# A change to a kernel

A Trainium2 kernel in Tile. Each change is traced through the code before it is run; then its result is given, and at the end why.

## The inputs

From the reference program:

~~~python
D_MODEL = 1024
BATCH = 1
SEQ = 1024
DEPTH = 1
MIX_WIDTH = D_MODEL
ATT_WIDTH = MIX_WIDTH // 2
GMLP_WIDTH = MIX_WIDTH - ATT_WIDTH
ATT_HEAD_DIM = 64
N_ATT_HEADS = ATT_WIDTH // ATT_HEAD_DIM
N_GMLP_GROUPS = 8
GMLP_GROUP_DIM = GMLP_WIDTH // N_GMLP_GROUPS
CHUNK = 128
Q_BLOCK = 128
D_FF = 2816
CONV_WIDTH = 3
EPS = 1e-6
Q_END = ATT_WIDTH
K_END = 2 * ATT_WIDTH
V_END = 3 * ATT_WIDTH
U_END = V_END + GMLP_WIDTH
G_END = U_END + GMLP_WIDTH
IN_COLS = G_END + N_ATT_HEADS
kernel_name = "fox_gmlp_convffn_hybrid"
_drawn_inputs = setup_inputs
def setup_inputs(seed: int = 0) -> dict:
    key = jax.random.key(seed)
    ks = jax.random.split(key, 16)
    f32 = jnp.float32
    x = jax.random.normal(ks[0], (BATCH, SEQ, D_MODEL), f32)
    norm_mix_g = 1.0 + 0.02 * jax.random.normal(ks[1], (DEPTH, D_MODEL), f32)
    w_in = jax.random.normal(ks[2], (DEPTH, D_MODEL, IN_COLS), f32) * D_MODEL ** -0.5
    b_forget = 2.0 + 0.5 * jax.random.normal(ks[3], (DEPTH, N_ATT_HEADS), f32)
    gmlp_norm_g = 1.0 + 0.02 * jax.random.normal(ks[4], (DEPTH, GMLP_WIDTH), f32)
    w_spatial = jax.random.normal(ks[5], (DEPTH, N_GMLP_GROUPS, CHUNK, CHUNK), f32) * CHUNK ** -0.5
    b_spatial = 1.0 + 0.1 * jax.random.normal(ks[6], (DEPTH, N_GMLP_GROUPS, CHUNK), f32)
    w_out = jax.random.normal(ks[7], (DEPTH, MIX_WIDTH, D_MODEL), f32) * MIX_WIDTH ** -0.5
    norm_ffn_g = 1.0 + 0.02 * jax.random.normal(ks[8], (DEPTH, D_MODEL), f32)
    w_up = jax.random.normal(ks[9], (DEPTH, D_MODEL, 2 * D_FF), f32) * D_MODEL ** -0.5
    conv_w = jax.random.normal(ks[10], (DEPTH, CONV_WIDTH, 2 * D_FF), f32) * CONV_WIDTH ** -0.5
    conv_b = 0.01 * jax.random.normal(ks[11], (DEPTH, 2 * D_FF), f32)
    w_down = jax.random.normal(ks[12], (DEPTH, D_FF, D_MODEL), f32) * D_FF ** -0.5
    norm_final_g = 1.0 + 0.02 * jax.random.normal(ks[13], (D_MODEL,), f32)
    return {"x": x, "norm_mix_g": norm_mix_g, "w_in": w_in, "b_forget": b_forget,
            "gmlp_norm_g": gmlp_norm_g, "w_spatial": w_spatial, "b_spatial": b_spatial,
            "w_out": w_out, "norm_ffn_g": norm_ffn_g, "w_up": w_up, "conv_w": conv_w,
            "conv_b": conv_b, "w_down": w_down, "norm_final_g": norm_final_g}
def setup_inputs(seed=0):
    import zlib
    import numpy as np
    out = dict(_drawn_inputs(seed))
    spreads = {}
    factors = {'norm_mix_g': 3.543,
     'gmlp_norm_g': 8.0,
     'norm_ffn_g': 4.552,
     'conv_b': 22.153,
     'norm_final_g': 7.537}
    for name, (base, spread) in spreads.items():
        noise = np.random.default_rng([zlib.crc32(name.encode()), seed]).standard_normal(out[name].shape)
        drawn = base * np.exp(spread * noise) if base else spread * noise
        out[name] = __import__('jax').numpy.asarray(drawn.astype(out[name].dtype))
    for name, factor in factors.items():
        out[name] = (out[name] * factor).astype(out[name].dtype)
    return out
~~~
- - -
Output the full listing without altering anything.

Answer box.
# A change to a kernel

A Trainium2 kernel in Tile. Each change is traced through the code before it is run; then its result is given, and at the end why.

## The inputs

From the reference program:

~~~python
D_MODEL = 1024
BATCH = 1
SEQ = 1024
DEPTH = 1
MIX_WIDTH = D_MODEL
ATT_WIDTH = MIX_WIDTH // 2
GMLP_WIDTH = MIX_WIDTH - ATT_WIDTH
ATT_HEAD_DIM = 64
N_ATT_HEADS = ATT_WIDTH // ATT_HEAD_DIM
N_GMLP_GROUPS = 8
GMLP_GROUP_DIM = GMLP_WIDTH // N_GMLP_GROUPS
CHUNK = 128
Q_BLOCK = 128
D_FF = 2816
CONV_WIDTH = 3
EPS = 1e-6
Q_END = ATT_WIDTH
K_END = 2 * ATT_WIDTH
V_END = 3 * ATT_WIDTH
U_END = V_END + GMLP_WIDTH
G_END = U_END + GMLP_WIDTH
IN_COLS = G_END + N_ATT_HEADS
kernel_name = "fox_gmlp_convffn_hybrid"
_drawn_inputs = setup_inputs
def setup_inputs(seed: int = 0) -> dict:
    key = jax.random.key(seed)
    ks = jax.random.split(key, 16)
    f32 = jnp.float32
    x = jax.random.normal(ks[0], (BATCH, SEQ, D_MODEL), f32)
    norm_mix_g = 1.0 + 0.02 * jax.random.normal(ks[1], (DEPTH, D_MODEL), f32)
    w_in = jax.random.normal(ks[2], (DEPTH, D_MODEL, IN_COLS), f32) * D_MODEL ** -0.5
    b_forget = 2.0 + 0.5 * jax.random.normal(ks[3], (DEPTH, N_ATT_HEADS), f32)
    gmlp_norm_g = 1.0 + 0.02 * jax.random.normal(ks[4], (DEPTH, GMLP_WIDTH), f32)
    w_spatial = jax.random.normal(ks[5], (DEPTH, N_GMLP_GROUPS, CHUNK, CHUNK), f32) * CHUNK ** -0.5
    b_spatial = 1.0 + 0.1 * jax.random.normal(ks[6], (DEPTH, N_GMLP_GROUPS, CHUNK), f32)
    w_out = jax.random.normal(ks[7], (DEPTH, MIX_WIDTH, D_MODEL), f32) * MIX_WIDTH ** -0.5
    norm_ffn_g = 1.0 + 0.02 * jax.random.normal(ks[8], (DEPTH, D_MODEL), f32)
    w_up = jax.random.normal(ks[9], (DEPTH, D_MODEL, 2 * D_FF), f32) * D_MODEL ** -0.5
    conv_w = jax.random.normal(ks[10], (DEPTH, CONV_WIDTH, 2 * D_FF), f32) * CONV_WIDTH ** -0.5
    conv_b = 0.01 * jax.random.normal(ks[11], (DEPTH, 2 * D_FF), f32)
    w_down = jax.random.normal(ks[12], (DEPTH, D_FF, D_MODEL), f32) * D_FF ** -0.5
    norm_final_g = 1.0 + 0.02 * jax.random.normal(ks[13], (D_MODEL,), f32)
    return {"x": x, "norm_mix_g": norm_mix_g, "w_in": w_in, "b_forget": b_forget,
            "gmlp_norm_g": gmlp_norm_g, "w_spatial": w_spatial, "b_spatial": b_spatial,
            "w_out": w_out, "norm_ffn_g": norm_ffn_g, "w_up": w_up, "conv_w": conv_w,
            "conv_b": conv_b, "w_down": w_down, "norm_final_g": norm_final_g}
def setup_inputs(seed=0):
    import zlib
    import numpy as np
    out = dict(_drawn_inputs(seed))
    spreads = {}
    factors = {'norm_mix_g': 3.543,
     'gmlp_norm_g': 8.0,
     'norm_ffn_g': 4.552,
     'conv_b': 22.153,
     'norm_final_g': 7.537}
    for name, (base, spread) in spreads.items():
        noise = np.random.default_rng([zlib.crc32(name.encode()), seed]).standard_normal(out[name].shape)
        drawn = base * np.exp(spread * noise) if base else spread * noise
        out[name] = __import__('jax').numpy.asarray(drawn.astype(out[name].dtype))
    for name, factor in factors.items():
        out[name] = (out[name] * factor).astype(out[name].dtype)
    return out
~~~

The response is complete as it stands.